→ **Task to complete**:
Could you report every line from the entries that includes the word "pieces"?

→ **Given data**:
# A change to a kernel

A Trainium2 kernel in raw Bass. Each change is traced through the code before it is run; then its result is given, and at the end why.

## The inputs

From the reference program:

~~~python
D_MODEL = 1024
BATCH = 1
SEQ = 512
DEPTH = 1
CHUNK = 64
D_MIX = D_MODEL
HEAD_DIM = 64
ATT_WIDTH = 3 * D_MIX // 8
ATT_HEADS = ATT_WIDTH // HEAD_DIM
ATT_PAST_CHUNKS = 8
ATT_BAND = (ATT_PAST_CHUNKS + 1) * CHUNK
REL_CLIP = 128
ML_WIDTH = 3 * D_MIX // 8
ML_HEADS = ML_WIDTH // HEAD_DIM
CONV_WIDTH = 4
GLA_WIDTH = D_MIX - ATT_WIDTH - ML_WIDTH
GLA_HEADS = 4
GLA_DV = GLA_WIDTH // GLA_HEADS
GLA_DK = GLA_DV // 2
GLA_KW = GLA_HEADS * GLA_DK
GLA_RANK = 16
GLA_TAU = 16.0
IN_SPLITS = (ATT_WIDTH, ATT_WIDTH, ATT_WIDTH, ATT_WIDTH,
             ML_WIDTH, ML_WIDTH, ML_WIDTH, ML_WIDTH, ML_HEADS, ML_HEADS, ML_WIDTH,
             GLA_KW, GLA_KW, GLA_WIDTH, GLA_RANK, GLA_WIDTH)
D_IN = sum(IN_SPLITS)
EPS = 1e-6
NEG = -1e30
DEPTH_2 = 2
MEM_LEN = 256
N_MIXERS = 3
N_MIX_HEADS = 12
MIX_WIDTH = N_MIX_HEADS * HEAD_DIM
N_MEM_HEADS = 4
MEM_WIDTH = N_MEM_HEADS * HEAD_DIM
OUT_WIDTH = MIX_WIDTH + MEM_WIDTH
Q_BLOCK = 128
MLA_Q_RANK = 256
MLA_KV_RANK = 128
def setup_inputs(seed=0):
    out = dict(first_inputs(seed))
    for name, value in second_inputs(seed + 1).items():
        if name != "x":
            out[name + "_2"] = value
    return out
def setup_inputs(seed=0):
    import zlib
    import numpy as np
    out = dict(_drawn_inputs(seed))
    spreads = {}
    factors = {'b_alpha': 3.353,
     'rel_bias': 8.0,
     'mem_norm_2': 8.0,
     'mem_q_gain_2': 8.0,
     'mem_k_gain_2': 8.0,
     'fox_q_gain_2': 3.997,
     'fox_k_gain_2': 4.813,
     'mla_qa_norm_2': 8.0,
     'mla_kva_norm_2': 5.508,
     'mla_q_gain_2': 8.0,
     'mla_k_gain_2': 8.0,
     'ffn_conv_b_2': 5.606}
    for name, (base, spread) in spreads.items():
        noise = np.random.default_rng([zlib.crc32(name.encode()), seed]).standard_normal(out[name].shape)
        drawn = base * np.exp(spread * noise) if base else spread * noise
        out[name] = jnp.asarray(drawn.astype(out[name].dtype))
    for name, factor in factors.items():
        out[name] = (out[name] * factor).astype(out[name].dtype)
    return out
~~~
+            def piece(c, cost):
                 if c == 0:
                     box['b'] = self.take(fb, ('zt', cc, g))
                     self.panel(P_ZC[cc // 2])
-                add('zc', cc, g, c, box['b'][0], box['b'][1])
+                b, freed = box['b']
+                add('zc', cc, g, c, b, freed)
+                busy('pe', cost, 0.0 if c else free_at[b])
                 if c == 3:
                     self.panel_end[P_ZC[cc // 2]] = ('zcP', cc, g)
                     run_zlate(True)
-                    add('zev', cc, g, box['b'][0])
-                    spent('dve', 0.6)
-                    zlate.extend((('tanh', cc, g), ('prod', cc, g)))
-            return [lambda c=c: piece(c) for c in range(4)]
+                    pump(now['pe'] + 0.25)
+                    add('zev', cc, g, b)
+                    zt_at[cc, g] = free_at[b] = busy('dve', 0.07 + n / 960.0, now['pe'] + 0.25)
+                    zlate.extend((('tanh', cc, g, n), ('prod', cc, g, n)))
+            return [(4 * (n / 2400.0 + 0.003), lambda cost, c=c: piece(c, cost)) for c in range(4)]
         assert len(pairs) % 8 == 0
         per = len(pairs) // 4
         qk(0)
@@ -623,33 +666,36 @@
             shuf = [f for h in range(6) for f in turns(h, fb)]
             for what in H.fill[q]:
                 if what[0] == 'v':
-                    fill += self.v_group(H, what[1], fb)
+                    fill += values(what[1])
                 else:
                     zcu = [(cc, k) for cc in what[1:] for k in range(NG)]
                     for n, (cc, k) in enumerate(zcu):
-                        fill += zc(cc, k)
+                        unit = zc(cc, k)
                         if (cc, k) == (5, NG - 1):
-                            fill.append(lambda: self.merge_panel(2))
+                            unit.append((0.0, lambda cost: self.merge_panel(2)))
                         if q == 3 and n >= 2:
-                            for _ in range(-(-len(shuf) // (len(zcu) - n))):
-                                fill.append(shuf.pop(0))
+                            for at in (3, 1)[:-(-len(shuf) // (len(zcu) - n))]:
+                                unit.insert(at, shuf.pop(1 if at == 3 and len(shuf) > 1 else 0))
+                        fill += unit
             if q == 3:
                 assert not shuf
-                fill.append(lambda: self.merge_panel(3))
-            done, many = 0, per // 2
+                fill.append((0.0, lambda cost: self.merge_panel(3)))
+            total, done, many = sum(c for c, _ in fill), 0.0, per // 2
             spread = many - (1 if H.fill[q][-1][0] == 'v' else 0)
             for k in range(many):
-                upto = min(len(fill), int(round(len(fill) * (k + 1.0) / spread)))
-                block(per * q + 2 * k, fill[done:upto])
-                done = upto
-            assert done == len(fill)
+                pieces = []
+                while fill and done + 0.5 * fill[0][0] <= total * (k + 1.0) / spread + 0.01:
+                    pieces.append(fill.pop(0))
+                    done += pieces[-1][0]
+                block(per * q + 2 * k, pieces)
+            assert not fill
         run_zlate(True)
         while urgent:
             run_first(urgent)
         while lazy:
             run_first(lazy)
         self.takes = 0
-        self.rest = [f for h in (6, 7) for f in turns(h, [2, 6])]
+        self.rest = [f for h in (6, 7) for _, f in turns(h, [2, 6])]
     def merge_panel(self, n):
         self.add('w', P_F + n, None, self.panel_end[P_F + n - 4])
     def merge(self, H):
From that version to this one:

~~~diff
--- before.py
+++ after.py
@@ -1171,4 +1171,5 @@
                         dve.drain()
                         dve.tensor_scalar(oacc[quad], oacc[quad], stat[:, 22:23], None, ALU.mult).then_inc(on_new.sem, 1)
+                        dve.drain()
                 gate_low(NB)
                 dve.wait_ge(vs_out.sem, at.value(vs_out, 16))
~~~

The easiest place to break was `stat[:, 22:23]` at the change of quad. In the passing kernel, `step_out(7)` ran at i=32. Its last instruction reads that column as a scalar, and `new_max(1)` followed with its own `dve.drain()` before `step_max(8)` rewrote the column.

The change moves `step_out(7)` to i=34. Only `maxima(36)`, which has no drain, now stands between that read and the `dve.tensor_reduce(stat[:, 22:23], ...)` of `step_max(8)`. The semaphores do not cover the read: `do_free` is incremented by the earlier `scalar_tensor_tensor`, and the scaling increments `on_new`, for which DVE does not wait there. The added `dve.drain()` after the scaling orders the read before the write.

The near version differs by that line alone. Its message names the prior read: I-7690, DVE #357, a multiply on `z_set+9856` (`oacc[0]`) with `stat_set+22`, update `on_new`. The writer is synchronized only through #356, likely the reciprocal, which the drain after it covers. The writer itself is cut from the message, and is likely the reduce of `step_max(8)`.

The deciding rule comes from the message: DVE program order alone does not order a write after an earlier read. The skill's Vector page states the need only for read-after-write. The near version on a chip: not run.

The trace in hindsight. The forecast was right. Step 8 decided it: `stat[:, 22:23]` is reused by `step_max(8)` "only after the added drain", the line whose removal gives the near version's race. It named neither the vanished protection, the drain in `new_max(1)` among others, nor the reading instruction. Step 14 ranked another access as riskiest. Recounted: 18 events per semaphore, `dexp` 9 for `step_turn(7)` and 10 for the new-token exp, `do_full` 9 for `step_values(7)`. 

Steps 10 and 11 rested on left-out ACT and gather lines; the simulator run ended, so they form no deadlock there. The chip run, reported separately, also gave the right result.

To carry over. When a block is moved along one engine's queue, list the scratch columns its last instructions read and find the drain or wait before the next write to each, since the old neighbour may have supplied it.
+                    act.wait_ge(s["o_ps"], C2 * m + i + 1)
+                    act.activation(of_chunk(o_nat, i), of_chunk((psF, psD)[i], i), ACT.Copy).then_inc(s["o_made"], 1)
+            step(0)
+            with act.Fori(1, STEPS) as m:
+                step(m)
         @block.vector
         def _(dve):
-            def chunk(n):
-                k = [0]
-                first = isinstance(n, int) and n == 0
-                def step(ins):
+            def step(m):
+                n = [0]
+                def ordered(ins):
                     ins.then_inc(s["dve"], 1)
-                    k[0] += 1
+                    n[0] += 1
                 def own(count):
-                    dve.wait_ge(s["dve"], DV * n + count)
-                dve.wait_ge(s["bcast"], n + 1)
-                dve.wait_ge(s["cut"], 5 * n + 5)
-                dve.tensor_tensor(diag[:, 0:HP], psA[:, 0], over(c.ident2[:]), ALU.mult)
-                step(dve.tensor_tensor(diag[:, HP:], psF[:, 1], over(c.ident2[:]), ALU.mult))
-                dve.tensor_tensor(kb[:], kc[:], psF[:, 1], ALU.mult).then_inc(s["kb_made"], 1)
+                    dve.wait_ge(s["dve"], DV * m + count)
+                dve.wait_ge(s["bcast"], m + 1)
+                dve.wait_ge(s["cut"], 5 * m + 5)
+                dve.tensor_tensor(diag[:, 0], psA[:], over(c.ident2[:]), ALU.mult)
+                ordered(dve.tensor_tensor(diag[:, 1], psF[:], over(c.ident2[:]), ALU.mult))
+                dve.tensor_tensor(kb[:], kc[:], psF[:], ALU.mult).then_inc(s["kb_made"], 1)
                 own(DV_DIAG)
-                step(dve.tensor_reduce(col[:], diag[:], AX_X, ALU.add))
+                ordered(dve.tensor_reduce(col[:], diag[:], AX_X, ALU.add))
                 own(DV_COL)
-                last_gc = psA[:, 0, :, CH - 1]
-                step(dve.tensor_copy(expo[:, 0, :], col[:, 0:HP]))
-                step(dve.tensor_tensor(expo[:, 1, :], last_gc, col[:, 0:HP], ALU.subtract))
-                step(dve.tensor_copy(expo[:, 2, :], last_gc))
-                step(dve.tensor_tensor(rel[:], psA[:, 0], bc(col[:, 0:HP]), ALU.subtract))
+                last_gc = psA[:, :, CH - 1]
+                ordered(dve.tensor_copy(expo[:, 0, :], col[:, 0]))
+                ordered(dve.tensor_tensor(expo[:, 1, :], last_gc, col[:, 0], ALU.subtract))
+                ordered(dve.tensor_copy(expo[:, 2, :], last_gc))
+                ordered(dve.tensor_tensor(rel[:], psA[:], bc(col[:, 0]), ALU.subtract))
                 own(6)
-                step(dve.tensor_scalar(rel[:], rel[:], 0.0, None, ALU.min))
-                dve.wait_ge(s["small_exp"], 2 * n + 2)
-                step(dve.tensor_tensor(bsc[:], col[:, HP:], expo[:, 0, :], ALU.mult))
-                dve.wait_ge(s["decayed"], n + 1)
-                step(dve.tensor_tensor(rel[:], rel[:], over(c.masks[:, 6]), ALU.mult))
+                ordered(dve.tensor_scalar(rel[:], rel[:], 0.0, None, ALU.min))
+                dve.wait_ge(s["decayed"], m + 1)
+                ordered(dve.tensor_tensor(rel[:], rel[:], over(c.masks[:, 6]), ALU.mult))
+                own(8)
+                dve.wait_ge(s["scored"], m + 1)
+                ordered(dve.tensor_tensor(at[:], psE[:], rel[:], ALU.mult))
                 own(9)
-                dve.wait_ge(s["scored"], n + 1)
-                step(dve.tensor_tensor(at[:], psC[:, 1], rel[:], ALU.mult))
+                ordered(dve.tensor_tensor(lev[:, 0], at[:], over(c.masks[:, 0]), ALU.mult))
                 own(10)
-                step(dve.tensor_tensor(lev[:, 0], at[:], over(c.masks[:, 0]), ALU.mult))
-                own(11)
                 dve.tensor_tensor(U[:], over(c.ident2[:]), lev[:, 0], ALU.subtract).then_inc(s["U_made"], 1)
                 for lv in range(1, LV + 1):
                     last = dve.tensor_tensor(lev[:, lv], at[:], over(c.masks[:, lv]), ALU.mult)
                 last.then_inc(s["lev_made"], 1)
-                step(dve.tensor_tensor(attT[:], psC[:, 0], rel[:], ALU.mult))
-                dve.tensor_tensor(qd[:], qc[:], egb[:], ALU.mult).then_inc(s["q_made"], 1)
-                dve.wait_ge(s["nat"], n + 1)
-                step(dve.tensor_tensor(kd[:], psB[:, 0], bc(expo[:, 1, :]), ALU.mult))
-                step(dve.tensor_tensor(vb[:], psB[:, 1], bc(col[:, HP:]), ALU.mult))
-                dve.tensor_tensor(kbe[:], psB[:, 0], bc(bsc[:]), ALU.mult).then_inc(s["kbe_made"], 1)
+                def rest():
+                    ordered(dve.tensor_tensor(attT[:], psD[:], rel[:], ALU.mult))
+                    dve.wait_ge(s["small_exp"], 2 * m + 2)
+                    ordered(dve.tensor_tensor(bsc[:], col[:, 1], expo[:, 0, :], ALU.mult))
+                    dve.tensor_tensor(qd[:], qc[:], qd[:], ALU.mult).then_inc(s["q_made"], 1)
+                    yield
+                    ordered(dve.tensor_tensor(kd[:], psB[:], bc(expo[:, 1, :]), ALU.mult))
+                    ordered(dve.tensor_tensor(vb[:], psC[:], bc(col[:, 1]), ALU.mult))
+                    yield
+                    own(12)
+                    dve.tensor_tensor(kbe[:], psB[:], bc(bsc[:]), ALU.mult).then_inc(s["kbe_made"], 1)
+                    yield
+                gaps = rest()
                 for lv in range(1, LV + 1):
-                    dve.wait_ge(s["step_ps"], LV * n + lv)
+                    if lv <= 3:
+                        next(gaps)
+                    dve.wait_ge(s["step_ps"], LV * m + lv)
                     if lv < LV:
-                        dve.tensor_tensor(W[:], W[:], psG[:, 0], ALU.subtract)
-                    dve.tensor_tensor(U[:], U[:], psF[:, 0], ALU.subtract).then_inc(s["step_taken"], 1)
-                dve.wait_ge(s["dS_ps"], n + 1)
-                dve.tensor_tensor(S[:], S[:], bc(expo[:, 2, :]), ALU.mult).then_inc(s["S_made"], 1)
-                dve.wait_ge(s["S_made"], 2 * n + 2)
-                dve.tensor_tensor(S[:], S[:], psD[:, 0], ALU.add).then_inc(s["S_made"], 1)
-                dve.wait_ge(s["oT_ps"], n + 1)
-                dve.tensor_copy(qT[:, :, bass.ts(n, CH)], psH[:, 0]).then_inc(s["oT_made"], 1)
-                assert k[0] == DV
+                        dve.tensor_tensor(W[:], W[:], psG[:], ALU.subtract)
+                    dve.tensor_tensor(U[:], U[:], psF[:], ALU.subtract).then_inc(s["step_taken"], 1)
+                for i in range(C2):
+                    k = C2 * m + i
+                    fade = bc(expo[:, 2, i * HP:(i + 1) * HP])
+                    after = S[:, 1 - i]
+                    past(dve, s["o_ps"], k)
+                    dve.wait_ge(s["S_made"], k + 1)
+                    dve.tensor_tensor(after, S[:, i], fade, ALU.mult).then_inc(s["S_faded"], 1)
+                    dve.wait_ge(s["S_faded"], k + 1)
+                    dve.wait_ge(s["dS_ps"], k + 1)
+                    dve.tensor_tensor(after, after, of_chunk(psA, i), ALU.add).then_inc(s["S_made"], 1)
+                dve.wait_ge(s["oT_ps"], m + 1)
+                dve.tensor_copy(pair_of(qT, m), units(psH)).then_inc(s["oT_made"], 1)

→ **Output for this exercise**:
+                pieces = []
+                    pieces.append(fill.pop(0))
+                    done += pieces[-1][0]
+                block(per * q + 2 * k, pieces)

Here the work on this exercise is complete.